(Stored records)
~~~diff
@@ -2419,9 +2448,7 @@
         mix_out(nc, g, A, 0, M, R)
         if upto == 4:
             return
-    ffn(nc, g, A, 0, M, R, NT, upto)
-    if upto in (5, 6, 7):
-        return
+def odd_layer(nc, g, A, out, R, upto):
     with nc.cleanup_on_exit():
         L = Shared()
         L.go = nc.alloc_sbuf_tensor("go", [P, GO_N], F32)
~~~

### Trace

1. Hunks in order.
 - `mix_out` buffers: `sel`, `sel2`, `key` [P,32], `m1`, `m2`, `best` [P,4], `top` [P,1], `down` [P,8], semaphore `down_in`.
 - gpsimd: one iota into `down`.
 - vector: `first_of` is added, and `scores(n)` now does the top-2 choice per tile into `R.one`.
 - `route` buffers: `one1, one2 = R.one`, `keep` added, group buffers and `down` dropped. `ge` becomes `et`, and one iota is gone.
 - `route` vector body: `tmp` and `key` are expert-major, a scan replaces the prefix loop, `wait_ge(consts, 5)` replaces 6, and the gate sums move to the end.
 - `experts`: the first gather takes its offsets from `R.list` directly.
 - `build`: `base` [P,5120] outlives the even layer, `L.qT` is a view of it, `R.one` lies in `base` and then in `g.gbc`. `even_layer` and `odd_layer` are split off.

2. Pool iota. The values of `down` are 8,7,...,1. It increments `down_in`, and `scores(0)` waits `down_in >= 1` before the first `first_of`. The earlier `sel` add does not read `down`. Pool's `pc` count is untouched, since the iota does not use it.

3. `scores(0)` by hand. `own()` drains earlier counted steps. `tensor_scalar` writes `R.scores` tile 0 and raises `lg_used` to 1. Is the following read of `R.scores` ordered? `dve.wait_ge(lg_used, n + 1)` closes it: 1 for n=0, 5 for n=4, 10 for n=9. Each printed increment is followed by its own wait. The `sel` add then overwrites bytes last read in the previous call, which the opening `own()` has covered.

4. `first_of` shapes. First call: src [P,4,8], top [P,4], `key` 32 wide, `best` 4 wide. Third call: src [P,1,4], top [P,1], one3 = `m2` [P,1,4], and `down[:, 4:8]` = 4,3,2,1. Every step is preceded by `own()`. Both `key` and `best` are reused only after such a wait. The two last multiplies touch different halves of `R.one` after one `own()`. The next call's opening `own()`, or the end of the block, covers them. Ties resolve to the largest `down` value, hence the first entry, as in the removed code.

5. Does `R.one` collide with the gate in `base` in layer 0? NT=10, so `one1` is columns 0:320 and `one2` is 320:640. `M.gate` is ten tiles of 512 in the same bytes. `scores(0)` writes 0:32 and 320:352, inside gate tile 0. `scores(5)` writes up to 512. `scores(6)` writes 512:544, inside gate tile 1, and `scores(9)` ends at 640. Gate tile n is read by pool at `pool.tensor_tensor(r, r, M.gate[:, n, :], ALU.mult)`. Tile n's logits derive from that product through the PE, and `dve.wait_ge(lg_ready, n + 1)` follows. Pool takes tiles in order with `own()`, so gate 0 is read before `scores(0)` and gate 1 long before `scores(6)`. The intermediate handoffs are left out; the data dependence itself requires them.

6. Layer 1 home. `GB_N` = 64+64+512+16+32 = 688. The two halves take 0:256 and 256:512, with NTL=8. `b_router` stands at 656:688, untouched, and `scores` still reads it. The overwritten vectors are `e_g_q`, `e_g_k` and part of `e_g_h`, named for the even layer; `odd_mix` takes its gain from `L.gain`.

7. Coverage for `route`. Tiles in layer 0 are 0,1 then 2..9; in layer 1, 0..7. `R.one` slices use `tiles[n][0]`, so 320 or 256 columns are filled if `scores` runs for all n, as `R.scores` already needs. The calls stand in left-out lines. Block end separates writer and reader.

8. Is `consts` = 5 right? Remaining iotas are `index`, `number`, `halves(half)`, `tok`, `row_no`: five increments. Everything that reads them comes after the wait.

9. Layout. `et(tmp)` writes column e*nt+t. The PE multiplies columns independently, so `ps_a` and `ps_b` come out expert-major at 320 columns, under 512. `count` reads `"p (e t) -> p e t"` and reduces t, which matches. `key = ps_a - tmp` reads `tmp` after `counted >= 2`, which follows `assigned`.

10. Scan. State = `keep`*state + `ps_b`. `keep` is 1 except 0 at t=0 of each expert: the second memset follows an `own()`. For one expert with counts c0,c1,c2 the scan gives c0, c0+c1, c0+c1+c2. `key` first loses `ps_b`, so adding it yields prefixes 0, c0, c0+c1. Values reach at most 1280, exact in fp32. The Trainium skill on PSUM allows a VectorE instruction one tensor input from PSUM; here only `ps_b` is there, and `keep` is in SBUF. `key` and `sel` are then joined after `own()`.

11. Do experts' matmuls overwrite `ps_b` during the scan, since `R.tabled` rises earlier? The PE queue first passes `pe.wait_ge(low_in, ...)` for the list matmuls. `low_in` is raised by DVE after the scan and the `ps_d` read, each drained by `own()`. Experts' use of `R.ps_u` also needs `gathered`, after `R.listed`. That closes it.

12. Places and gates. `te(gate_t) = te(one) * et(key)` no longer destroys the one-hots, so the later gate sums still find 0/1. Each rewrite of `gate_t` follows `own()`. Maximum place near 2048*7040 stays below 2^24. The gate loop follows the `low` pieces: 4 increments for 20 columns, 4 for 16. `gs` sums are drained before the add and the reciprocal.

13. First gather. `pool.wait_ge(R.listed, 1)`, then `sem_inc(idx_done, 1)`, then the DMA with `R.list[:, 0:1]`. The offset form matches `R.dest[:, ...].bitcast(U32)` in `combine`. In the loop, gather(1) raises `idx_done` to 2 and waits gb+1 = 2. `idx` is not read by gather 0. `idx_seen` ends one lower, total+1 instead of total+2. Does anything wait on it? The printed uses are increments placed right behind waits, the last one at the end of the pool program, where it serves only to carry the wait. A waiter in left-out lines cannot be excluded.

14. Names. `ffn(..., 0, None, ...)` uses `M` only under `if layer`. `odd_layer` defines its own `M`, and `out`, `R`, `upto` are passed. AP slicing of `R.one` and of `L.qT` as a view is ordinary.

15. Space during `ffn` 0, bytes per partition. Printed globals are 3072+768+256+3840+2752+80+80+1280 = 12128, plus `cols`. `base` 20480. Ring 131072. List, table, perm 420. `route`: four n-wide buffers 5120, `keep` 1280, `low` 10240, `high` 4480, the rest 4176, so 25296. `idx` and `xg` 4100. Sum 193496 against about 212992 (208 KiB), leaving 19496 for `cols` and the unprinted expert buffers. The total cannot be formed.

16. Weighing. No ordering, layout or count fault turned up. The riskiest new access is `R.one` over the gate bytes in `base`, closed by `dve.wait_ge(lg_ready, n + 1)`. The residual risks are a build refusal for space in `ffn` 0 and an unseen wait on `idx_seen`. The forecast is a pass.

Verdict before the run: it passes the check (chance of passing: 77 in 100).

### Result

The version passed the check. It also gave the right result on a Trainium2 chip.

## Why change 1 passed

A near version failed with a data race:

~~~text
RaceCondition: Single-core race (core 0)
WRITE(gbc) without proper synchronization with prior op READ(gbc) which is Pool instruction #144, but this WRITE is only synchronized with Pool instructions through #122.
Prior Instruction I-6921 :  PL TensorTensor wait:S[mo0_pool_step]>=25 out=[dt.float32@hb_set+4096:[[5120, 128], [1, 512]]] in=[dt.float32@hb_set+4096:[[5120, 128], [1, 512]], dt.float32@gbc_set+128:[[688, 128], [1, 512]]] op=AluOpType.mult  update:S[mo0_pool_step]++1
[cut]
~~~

WORK INSTRUCTION:
Please go line by line through the records above, copying each one that holds the string "view".

SOLUTION TO THE EXERCISE:
 - `build`: `base` [P,5120] outlives the even layer, `L.qT` is a view of it, `R.one` lies in `base` and then in `g.gbc`. `even_layer` and `odd_layer` are split off.
14. Names. `ffn(..., 0, None, ...)` uses `M` only under `if layer`. `odd_layer` defines its own `M`, and `out`, `R`, `upto` are passed. AP slicing of `R.one` and of `L.qT` as a view is ordinary.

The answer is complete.